═══ SUPPLIED MATERIAL
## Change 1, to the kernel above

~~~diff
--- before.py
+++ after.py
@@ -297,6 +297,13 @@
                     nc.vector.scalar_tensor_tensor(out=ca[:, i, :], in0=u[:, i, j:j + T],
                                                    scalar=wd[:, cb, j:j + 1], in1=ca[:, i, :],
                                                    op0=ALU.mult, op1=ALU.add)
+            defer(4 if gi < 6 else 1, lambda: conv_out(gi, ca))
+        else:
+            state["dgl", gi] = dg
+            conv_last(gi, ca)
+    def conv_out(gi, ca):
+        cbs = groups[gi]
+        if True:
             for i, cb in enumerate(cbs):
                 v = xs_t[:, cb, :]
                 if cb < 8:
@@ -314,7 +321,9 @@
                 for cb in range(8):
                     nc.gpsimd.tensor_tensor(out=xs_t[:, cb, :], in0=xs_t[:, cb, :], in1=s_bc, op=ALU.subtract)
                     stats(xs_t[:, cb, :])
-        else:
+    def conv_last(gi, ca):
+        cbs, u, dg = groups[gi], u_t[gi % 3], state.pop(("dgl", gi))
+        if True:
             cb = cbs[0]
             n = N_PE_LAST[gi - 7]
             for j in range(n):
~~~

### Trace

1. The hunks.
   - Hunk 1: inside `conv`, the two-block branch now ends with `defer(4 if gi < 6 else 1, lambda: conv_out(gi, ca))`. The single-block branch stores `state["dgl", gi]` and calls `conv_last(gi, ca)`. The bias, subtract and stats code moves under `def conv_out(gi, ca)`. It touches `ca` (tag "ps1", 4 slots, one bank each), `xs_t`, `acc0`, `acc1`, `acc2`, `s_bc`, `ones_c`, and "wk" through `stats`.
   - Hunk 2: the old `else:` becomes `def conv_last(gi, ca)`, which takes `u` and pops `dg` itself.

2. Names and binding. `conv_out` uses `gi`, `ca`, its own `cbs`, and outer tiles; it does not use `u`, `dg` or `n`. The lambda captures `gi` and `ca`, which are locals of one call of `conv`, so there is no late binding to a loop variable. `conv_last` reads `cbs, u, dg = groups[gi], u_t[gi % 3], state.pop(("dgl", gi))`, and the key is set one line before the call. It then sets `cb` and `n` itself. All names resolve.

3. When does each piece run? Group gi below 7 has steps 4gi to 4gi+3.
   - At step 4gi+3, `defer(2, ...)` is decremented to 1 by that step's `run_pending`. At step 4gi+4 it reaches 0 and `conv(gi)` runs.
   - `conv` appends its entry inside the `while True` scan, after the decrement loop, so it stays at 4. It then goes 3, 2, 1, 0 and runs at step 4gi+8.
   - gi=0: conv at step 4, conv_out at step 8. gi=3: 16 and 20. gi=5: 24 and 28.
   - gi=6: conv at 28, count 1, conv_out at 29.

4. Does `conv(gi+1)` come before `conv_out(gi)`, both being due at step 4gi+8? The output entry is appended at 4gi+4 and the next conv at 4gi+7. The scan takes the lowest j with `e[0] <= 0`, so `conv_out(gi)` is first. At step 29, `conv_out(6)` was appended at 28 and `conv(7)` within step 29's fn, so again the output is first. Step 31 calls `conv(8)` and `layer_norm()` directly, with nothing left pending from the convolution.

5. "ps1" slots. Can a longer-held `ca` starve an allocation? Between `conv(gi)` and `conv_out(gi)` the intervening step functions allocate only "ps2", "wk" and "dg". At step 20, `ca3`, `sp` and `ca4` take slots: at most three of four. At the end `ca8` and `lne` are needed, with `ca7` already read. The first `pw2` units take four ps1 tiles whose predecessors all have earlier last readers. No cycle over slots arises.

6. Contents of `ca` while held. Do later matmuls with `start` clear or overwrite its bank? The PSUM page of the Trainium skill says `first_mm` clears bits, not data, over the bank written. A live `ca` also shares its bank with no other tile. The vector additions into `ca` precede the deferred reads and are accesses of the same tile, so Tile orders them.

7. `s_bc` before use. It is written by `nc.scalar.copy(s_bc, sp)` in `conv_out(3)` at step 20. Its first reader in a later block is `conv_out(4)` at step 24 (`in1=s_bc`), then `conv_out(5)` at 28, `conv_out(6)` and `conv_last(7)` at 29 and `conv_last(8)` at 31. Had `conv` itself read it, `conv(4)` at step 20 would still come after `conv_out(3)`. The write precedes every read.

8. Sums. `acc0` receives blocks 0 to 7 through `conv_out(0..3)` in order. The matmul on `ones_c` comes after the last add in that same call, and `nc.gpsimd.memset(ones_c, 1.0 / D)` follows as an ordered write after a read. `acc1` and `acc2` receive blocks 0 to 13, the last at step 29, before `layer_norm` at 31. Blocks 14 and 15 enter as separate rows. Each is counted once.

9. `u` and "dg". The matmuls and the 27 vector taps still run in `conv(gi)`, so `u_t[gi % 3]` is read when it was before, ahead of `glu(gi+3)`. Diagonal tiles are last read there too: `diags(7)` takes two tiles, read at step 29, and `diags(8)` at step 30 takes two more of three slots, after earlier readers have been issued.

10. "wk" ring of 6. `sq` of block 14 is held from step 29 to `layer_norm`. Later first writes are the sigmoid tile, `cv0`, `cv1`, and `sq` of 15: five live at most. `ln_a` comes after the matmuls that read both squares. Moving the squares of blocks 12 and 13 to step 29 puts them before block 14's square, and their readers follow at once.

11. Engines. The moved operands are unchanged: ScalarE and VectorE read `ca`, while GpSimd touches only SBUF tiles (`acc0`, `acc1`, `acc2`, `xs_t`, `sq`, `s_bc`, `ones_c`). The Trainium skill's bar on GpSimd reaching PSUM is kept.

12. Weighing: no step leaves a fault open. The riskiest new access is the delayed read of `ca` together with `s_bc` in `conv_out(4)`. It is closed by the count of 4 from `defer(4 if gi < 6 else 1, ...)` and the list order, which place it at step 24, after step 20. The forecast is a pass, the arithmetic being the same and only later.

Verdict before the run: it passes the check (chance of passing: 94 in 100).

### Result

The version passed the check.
══════
### [WHAT THIS TASK INVOLVES]
Restate the records, all of them, precisely as written.

### [RESPONSE FOR THIS EXERCISE]
## Change 1, to the kernel above

~~~diff
--- before.py
+++ after.py
@@ -297,6 +297,13 @@
                     nc.vector.scalar_tensor_tensor(out=ca[:, i, :], in0=u[:, i, j:j + T],
                                                    scalar=wd[:, cb, j:j + 1], in1=ca[:, i, :],
                                                    op0=ALU.mult, op1=ALU.add)
+            defer(4 if gi < 6 else 1, lambda: conv_out(gi, ca))
+        else:
+            state["dgl", gi] = dg
+            conv_last(gi, ca)
+    def conv_out(gi, ca):
+        cbs = groups[gi]
+        if True:
             for i, cb in enumerate(cbs):
                 v = xs_t[:, cb, :]
                 if cb < 8:
@@ -314,7 +321,9 @@
                 for cb in range(8):
                     nc.gpsimd.tensor_tensor(out=xs_t[:, cb, :], in0=xs_t[:, cb, :], in1=s_bc, op=ALU.subtract)
                     stats(xs_t[:, cb, :])
-        else:
+    def conv_last(gi, ca):
+        cbs, u, dg = groups[gi], u_t[gi % 3], state.pop(("dgl", gi))
+        if True:
             cb = cbs[0]
             n = N_PE_LAST[gi - 7]
             for j in range(n):
~~~

### Trace

1. The hunks.
   - Hunk 1: inside `conv`, the two-block branch now ends with `defer(4 if gi < 6 else 1, lambda: conv_out(gi, ca))`. The single-block branch stores `state["dgl", gi]` and calls `conv_last(gi, ca)`. The bias, subtract and stats code moves under `def conv_out(gi, ca)`. It touches `ca` (tag "ps1", 4 slots, one bank each), `xs_t`, `acc0`, `acc1`, `acc2`, `s_bc`, `ones_c`, and "wk" through `stats`.
   - Hunk 2: the old `else:` becomes `def conv_last(gi, ca)`, which takes `u` and pops `dg` itself.

2. Names and binding. `conv_out` uses `gi`, `ca`, its own `cbs`, and outer tiles; it does not use `u`, `dg` or `n`. The lambda captures `gi` and `ca`, which are locals of one call of `conv`, so there is no late binding to a loop variable. `conv_last` reads `cbs, u, dg = groups[gi], u_t[gi % 3], state.pop(("dgl", gi))`, and the key is set one line before the call. It then sets `cb` and `n` itself. All names resolve.

3. When does each piece run? Group gi below 7 has steps 4gi to 4gi+3.
   - At step 4gi+3, `defer(2, ...)` is decremented to 1 by that step's `run_pending`. At step 4gi+4 it reaches 0 and `conv(gi)` runs.
   - `conv` appends its entry inside the `while True` scan, after the decrement loop, so it stays at 4. It then goes 3, 2, 1, 0 and runs at step 4gi+8.
   - gi=0: conv at step 4, conv_out at step 8. gi=3: 16 and 20. gi=5: 24 and 28.
   - gi=6: conv at 28, count 1, conv_out at 29.

4. Does `conv(gi+1)` come before `conv_out(gi)`, both being due at step 4gi+8? The output entry is appended at 4gi+4 and the next conv at 4gi+7. The scan takes the lowest j with `e[0] <= 0`, so `conv_out(gi)` is first. At step 29, `conv_out(6)` was appended at 28 and `conv(7)` within step 29's fn, so again the output is first. Step 31 calls `conv(8)` and `layer_norm()` directly, with nothing left pending from the convolution.

5. "ps1" slots. Can a longer-held `ca` starve an allocation? Between `conv(gi)` and `conv_out(gi)` the intervening step functions allocate only "ps2", "wk" and "dg". At step 20, `ca3`, `sp` and `ca4` take slots: at most three of four. At the end `ca8` and `lne` are needed, with `ca7` already read. The first `pw2` units take four ps1 tiles whose predecessors all have earlier last readers. No cycle over slots arises.

6. Contents of `ca` while held. Do later matmuls with `start` clear or overwrite its bank? The PSUM page of the Trainium skill says `first_mm` clears bits, not data, over the bank written. A live `ca` also shares its bank with no other tile. The vector additions into `ca` precede the deferred reads and are accesses of the same tile, so Tile orders them.

7. `s_bc` before use. It is written by `nc.scalar.copy(s_bc, sp)` in `conv_out(3)` at step 20. Its first reader in a later block is `conv_out(4)` at step 24 (`in1=s_bc`), then `conv_out(5)` at 28, `conv_out(6)` and `conv_last(7)` at 29 and `conv_last(8)` at 31. Had `conv` itself read it, `conv(4)` at step 20 would still come after `conv_out(3)`. The write precedes every read.

8. Sums. `acc0` receives blocks 0 to 7 through `conv_out(0..3)` in order. The matmul on `ones_c` comes after the last add in that same call, and `nc.gpsimd.memset(ones_c, 1.0 / D)` follows as an ordered write after a read. `acc1` and `acc2` receive blocks 0 to 13, the last at step 29, before `layer_norm` at 31. Blocks 14 and 15 enter as separate rows. Each is counted once.

9. `u` and "dg". The matmuls and the 27 vector taps still run in `conv(gi)`, so `u_t[gi % 3]` is read when it was before, ahead of `glu(gi+3)`. Diagonal tiles are last read there too: `diags(7)` takes two tiles, read at step 29, and `diags(8)` at step 30 takes two more of three slots, after earlier readers have been issued.

10. "wk" ring of 6. `sq` of block 14 is held from step 29 to `layer_norm`. Later first writes are the sigmoid tile, `cv0`, `cv1`, and `sq` of 15: five live at most. `ln_a` comes after the matmuls that read both squares. Moving the squares of blocks 12 and 13 to step 29 puts them before block 14's square, and their readers follow at once.

11. Engines. The moved operands are unchanged: ScalarE and VectorE read `ca`, while GpSimd touches only SBUF tiles (`acc0`, `acc1`, `acc2`, `xs_t`, `sq`, `s_bc`, `ones_c`). The Trainium skill's bar on GpSimd reaching PSUM is kept.

12. Weighing: no step leaves a fault open. The riskiest new access is the delayed read of `ca` together with `s_bc` in `conv_out(4)`. It is closed by the count of 4 from `defer(4 if gi < 6 else 1, ...)` and the list order, which place it at step 24, after step 20. The forecast is a pass, the arithmetic being the same and only later.

Verdict before the run: it passes the check (chance of passing: 94 in 100).

### Result

The version passed the check.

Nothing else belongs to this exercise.